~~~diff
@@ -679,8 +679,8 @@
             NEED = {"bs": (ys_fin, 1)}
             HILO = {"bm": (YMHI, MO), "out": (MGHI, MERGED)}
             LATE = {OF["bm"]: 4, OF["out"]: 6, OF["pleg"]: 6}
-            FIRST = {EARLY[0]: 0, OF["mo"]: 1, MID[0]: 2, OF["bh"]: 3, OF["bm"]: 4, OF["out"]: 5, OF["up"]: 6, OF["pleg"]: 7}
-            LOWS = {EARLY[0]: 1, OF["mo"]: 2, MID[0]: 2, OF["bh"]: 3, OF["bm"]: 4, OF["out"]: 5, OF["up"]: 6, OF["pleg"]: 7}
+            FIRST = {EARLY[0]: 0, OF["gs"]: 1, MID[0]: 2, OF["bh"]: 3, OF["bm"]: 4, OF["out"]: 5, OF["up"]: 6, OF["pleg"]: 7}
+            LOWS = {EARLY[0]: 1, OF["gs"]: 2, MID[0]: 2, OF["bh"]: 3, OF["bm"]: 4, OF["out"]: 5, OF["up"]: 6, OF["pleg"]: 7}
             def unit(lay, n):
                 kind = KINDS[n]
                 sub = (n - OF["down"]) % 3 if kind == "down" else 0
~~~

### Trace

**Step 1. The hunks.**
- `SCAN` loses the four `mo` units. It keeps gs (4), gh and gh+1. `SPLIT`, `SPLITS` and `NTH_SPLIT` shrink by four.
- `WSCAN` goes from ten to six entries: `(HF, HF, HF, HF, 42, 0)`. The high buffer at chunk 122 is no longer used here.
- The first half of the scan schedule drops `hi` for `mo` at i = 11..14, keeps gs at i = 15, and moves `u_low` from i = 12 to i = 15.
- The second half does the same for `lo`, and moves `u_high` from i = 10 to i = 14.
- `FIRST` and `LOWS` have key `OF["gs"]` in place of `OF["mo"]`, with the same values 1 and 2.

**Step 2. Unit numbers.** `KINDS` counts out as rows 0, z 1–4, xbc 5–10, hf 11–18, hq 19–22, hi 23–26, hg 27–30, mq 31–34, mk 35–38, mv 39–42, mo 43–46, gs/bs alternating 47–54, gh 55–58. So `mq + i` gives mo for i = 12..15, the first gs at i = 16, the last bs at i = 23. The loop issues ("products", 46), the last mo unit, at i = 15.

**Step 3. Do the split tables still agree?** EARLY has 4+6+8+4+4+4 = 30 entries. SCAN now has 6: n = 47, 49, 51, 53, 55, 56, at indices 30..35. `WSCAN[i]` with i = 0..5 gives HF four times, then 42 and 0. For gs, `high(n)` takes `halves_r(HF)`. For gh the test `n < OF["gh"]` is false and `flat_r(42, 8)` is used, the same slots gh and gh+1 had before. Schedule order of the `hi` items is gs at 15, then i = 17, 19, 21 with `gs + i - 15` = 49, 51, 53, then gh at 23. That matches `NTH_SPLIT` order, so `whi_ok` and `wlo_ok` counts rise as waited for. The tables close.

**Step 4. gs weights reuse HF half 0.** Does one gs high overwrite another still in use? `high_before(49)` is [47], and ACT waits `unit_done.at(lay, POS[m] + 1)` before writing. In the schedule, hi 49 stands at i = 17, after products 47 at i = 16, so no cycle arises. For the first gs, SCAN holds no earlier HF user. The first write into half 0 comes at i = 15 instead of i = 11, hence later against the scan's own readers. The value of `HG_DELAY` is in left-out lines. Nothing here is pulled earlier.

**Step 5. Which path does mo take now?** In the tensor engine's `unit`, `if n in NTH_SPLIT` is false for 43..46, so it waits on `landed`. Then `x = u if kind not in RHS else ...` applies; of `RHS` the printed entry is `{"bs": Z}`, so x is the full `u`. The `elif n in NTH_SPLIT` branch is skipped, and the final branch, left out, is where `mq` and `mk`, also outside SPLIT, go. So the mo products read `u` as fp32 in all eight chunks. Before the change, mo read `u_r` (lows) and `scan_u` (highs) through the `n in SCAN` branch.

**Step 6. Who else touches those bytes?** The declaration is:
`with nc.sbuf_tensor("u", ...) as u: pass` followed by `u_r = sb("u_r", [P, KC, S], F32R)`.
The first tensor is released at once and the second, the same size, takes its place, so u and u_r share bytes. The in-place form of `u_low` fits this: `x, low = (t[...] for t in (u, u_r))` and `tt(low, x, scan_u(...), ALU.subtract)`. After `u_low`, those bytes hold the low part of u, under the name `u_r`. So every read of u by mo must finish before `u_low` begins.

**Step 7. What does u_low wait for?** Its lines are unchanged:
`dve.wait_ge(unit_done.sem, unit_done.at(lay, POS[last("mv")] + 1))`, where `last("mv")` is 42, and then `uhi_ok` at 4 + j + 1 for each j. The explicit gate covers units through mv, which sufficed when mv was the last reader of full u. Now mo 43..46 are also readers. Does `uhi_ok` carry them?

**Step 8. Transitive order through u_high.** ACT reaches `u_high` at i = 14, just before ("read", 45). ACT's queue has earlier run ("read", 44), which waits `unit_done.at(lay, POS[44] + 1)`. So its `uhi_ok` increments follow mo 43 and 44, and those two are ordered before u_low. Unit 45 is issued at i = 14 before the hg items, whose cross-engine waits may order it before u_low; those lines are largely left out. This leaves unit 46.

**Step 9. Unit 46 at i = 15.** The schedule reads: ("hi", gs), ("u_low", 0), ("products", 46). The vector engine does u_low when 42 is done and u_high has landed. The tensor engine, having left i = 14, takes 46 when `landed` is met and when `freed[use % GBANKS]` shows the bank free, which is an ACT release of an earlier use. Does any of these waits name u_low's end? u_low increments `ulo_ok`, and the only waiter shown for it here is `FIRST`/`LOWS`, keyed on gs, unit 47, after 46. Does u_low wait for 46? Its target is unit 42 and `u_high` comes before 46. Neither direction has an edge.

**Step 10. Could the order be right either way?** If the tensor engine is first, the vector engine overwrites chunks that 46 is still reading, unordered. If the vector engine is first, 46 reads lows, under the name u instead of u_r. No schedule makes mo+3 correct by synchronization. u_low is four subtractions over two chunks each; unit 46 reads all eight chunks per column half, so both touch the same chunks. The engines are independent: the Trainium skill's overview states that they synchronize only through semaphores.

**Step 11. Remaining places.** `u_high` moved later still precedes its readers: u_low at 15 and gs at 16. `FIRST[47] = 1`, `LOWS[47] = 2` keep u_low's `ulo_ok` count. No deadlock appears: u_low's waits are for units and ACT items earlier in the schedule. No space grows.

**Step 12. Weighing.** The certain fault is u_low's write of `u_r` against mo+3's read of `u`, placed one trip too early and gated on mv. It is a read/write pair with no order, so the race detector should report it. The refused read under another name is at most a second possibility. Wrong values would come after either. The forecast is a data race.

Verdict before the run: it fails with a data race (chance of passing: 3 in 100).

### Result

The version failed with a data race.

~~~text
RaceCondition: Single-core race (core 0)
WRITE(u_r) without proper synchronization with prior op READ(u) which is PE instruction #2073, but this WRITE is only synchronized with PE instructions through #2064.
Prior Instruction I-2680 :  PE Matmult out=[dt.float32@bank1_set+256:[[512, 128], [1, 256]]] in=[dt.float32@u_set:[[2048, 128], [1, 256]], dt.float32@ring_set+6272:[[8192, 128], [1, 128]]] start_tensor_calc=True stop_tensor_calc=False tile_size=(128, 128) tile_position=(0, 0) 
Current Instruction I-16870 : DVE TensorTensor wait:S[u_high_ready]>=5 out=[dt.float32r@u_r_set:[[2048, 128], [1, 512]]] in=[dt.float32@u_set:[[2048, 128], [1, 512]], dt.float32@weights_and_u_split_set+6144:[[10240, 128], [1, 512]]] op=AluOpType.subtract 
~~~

○ ○ ○ ○ ○

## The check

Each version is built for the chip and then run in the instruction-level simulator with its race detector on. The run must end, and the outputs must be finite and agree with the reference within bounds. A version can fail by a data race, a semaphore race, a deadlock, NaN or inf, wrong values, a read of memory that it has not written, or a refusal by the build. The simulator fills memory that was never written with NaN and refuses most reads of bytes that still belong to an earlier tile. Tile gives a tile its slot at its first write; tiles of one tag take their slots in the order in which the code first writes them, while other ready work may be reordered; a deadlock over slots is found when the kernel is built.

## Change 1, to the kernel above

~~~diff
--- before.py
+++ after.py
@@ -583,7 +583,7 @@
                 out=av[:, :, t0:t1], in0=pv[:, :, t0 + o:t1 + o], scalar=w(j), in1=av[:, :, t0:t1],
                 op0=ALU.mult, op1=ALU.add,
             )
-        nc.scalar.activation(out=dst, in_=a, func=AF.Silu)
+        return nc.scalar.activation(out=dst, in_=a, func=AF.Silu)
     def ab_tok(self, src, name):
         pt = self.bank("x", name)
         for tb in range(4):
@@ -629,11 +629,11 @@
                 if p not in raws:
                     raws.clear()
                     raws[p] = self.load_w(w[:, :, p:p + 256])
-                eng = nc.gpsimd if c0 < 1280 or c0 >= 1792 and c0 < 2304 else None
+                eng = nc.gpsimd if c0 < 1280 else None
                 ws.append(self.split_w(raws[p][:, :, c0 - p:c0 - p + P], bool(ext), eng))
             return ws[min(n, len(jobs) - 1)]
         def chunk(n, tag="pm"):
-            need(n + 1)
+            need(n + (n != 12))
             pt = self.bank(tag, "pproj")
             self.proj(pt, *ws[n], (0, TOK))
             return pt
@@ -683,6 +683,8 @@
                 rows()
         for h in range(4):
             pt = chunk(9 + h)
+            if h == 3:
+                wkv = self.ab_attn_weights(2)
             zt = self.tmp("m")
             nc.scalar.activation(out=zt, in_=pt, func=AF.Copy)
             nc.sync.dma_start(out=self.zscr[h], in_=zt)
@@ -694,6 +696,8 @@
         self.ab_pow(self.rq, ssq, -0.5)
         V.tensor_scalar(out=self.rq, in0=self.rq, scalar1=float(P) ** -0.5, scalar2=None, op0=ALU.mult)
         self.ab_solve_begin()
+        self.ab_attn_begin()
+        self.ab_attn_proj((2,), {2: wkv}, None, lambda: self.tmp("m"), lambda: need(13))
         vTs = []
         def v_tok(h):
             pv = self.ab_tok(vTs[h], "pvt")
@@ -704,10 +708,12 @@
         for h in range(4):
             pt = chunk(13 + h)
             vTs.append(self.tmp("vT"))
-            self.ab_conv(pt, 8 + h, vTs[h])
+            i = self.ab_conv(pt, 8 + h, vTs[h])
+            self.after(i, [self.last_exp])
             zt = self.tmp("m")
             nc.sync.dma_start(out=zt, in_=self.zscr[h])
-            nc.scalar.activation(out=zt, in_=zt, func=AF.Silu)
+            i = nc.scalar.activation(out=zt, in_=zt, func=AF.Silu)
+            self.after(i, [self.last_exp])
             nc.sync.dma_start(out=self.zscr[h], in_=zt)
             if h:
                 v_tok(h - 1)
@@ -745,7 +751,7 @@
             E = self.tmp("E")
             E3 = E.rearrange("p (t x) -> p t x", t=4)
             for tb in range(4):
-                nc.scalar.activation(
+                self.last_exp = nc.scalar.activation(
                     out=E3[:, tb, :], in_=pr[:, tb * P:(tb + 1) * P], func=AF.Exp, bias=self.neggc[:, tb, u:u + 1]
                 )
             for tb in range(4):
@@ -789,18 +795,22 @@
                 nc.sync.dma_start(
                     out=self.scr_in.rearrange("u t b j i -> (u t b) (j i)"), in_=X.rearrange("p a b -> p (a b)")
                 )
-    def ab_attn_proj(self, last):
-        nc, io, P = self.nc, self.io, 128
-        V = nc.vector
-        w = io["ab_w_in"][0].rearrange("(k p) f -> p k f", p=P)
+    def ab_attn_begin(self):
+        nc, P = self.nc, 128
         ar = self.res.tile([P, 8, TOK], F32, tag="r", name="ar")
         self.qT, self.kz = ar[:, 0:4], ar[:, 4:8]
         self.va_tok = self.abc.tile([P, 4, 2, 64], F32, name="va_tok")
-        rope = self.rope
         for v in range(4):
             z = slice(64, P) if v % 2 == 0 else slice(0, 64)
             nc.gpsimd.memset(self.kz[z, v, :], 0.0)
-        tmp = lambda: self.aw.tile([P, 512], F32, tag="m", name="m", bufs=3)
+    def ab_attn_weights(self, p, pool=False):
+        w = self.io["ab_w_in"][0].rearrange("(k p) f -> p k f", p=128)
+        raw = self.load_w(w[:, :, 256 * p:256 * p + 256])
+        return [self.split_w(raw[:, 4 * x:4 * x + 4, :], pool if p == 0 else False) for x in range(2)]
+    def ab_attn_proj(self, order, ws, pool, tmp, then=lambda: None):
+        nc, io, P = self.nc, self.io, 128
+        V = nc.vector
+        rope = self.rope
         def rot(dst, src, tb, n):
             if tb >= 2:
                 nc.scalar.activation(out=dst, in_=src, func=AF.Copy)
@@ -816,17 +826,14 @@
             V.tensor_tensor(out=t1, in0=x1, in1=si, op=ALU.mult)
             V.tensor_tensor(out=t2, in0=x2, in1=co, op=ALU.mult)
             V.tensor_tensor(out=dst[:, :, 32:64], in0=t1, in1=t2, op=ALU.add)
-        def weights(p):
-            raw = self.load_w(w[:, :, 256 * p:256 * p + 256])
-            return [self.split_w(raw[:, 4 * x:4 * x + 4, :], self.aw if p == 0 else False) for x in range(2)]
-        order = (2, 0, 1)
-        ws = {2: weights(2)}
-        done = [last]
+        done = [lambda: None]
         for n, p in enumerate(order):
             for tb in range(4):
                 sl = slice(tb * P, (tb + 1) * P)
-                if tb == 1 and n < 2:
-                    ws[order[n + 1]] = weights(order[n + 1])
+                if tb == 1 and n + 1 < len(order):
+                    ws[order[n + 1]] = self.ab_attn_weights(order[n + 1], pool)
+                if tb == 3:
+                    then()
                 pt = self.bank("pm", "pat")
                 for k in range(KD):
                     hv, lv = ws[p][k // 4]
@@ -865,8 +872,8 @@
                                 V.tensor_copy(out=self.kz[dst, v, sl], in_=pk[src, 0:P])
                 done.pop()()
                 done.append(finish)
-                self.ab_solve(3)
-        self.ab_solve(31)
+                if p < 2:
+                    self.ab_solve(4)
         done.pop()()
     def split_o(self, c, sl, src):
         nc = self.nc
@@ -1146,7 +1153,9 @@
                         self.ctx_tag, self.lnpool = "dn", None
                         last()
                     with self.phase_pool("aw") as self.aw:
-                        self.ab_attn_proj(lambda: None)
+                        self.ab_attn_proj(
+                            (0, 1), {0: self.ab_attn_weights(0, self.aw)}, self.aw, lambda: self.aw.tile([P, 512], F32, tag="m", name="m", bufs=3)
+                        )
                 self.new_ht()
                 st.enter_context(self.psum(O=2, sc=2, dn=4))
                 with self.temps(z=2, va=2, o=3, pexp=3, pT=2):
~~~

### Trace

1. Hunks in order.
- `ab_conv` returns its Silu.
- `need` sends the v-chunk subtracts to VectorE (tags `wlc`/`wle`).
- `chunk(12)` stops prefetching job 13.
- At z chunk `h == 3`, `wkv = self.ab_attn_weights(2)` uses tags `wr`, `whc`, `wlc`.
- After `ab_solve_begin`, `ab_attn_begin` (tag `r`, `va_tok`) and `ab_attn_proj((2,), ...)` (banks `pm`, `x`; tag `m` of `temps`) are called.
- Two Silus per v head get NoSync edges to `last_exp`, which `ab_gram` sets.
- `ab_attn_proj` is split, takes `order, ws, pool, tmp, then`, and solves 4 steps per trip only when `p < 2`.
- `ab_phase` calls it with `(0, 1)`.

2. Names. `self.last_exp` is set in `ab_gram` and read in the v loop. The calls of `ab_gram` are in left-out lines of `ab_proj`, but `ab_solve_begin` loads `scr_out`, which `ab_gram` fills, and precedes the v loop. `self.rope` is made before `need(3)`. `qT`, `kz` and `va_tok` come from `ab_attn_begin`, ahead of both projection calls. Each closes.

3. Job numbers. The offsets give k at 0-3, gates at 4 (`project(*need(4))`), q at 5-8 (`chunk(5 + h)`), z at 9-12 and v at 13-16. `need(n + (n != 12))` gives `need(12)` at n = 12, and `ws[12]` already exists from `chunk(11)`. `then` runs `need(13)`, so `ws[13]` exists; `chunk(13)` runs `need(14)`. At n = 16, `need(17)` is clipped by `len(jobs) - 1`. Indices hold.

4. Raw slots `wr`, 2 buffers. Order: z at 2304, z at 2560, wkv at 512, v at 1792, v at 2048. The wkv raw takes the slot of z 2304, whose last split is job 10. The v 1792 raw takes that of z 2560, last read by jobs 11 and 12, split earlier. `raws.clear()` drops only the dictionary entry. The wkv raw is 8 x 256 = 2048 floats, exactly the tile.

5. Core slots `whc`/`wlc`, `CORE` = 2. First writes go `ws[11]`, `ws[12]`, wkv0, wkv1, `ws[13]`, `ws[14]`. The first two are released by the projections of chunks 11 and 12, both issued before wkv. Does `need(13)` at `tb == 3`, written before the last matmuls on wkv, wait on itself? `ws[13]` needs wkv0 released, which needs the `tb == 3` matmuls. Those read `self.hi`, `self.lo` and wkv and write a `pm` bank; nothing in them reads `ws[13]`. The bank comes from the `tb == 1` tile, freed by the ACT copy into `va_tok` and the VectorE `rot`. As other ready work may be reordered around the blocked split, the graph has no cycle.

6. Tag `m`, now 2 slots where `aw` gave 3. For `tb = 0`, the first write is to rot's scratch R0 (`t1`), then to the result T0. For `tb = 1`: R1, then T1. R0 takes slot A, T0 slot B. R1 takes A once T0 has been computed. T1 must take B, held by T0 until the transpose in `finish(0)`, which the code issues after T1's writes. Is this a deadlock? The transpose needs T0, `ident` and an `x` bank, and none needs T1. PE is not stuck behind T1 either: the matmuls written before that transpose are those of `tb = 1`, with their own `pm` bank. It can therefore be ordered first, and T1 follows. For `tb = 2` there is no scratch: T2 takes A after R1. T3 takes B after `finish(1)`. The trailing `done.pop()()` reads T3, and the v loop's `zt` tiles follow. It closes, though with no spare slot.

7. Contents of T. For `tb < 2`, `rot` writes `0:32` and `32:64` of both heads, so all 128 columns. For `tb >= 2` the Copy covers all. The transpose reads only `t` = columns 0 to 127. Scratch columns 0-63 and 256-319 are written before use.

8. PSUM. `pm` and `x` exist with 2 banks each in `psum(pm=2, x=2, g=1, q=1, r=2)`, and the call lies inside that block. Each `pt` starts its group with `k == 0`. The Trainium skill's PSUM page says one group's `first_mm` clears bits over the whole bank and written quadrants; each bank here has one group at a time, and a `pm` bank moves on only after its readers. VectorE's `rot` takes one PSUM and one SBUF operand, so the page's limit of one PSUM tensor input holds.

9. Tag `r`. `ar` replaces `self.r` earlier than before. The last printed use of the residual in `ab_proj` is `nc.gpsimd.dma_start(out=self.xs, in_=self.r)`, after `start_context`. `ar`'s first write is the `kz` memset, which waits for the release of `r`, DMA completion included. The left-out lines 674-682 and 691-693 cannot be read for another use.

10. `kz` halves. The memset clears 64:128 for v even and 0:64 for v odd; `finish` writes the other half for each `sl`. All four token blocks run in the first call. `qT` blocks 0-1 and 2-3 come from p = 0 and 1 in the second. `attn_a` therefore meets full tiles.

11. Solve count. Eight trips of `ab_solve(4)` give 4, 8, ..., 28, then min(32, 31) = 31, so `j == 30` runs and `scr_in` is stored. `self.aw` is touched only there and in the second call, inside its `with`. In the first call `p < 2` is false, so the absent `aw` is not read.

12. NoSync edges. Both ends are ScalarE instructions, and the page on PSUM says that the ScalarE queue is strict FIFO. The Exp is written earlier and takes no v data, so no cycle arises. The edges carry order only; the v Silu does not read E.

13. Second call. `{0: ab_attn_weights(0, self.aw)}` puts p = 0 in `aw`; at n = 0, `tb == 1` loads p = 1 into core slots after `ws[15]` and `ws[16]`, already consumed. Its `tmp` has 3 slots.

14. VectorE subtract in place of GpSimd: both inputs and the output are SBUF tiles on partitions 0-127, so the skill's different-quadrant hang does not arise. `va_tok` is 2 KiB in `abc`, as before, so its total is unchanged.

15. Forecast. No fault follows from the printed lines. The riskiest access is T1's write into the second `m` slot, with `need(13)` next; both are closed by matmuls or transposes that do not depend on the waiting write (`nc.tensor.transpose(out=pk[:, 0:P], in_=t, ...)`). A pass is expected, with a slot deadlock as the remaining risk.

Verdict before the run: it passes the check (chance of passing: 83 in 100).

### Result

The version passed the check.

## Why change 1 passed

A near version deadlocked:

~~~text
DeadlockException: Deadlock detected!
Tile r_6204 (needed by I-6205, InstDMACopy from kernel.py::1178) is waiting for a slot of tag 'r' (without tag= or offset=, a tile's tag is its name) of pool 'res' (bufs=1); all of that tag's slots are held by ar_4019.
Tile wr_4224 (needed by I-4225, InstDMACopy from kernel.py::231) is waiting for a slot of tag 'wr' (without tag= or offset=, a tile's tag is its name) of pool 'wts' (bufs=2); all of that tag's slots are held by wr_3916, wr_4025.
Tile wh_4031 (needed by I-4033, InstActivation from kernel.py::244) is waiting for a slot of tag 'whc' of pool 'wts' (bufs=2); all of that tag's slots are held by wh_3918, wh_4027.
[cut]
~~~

○ ○ ○ ○ ○

● **Exercise prompt**
In the entries above, the lines between the one holding "The first tensor" and the one holding "42, and then", inclusive, are to be printed exactly as written, and those alone.

● **Solution to this exercise**
The first tensor is released at once and the second, the same size, takes its place, so u and u_r share bytes. The in-place form of `u_low` fits this: `x, low = (t[...] for t in (u, u_r))` and `tt(low, x, scan_u(...), ALU.subtract)`. After `u_low`, those bytes hold the low part of u, under the name `u_r`. So every read of u by mo must finish before `u_low` begins.

**Step 7. What does u_low wait for?** Its lines are unchanged:
`dve.wait_ge(unit_done.sem, unit_done.at(lay, POS[last("mv")] + 1))`, where `last("mv")` is 42, and then `uhi_ok` at 4 + j + 1 for each j. The explicit gate covers units through mv, which sufficed when mv was the last reader of full u. Now mo 43..46 are also readers. Does `uhi_ok` carry them?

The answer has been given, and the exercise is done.